__Aim of the task__: Take the data below and extract the lines from the one with "of token 0." to the one with "8. Hunk c: SBUF", inclusive, exactly as written.

__Data entries__:
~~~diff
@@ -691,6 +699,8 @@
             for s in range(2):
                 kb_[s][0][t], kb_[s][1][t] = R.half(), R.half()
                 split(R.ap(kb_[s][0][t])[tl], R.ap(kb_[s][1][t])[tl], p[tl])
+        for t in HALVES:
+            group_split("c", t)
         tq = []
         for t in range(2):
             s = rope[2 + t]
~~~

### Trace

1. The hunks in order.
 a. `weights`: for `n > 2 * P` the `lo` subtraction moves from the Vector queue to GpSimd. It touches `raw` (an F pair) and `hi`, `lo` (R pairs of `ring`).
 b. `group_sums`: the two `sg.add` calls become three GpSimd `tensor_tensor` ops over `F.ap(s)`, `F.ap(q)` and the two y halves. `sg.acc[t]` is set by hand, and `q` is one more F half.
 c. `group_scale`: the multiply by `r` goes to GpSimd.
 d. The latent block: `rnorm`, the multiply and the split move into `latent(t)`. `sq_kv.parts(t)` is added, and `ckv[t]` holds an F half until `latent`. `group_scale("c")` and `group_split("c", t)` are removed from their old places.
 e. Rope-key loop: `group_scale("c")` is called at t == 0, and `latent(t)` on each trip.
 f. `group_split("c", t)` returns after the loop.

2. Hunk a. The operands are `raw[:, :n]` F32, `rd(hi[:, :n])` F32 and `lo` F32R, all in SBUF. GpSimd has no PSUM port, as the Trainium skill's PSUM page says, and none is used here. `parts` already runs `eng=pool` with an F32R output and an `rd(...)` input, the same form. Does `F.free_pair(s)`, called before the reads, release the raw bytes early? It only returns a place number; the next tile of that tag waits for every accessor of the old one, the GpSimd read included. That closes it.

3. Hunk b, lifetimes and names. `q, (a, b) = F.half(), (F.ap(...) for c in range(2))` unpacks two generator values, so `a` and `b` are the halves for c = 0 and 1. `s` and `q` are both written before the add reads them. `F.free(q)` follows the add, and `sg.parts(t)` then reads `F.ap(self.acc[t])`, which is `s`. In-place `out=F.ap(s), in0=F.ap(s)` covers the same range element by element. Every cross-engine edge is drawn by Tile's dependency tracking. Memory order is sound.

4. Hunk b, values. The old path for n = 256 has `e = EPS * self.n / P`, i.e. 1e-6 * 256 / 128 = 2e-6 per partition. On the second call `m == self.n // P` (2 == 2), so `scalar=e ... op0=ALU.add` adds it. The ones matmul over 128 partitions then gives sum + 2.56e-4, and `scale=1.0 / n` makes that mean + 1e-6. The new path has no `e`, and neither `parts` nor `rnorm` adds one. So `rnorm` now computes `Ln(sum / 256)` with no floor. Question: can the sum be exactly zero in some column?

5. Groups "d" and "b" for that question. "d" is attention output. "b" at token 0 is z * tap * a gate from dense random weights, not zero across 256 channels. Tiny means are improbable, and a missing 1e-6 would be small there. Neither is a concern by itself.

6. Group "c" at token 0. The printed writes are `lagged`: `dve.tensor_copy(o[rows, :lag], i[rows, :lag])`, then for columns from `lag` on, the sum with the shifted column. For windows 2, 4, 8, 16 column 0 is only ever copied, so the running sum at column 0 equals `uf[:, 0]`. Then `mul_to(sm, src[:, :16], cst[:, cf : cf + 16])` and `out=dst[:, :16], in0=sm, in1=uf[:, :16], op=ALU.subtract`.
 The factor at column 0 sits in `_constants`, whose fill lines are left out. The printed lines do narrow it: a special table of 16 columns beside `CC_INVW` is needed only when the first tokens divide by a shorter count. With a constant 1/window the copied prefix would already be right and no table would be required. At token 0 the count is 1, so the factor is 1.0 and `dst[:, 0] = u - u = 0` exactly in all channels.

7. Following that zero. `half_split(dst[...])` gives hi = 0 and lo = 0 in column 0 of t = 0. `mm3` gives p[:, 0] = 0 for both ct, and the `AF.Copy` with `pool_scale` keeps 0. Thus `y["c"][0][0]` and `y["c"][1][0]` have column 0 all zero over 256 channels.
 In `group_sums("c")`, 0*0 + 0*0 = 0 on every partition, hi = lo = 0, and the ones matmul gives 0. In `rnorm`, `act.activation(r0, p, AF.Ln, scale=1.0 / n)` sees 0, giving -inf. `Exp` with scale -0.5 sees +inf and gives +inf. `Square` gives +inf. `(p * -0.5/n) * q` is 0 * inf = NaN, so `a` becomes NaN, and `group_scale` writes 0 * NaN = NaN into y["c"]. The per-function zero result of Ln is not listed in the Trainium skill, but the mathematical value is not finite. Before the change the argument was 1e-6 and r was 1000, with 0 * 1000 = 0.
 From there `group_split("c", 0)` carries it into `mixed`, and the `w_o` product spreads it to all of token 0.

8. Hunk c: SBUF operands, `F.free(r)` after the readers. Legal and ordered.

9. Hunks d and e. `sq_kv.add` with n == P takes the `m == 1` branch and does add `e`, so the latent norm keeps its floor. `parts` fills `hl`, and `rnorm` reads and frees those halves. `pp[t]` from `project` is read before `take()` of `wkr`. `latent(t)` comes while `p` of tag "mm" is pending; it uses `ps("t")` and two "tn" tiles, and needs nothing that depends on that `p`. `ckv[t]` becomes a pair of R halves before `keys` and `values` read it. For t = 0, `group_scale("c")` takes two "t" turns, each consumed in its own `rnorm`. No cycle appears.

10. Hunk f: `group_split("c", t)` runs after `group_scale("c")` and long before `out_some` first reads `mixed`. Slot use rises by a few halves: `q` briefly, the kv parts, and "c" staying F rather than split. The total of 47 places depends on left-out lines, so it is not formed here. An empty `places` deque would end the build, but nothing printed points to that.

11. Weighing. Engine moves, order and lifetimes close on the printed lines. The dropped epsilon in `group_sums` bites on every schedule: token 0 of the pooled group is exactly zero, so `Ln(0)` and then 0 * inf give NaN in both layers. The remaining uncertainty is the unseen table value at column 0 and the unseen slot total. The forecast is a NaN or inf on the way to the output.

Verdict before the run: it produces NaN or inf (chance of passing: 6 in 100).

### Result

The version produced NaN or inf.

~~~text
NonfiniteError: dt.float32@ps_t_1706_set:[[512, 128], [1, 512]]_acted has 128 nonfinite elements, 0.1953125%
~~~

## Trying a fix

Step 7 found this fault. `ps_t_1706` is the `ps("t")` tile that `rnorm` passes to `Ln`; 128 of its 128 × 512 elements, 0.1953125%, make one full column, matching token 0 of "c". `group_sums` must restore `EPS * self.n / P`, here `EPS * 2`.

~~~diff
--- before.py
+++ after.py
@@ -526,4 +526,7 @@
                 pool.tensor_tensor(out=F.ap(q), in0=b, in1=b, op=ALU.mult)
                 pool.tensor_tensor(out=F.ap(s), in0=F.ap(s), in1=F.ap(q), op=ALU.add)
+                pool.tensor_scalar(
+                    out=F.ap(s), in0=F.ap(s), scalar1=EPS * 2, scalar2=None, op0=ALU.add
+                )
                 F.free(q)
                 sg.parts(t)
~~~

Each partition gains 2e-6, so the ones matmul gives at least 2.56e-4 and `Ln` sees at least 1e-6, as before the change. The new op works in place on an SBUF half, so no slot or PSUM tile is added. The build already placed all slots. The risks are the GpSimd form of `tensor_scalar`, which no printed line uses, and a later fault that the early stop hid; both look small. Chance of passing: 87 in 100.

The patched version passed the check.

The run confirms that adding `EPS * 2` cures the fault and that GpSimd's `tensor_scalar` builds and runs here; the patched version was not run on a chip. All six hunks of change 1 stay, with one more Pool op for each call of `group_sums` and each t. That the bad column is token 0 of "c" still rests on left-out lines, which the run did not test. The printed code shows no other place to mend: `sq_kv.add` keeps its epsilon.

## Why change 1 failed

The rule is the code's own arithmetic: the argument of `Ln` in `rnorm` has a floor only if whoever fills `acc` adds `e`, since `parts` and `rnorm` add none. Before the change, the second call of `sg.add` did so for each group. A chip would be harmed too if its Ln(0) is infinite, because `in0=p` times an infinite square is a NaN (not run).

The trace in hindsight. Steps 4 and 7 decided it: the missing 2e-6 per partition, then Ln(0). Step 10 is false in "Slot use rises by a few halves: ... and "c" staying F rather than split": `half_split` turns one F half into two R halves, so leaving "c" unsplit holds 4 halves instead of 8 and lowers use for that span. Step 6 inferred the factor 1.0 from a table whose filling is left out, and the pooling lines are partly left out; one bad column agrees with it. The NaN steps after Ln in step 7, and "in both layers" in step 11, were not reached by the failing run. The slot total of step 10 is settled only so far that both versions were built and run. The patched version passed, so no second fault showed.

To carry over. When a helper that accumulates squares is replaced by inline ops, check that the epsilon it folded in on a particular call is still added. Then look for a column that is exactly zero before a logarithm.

__Output__:
 From there `group_split("c", 0)` carries it into `mixed`, and the `w_o` product spreads it to all of token 0.

8. Hunk c: SBUF operands, `F.free(r)` after the readers. Legal and ordered.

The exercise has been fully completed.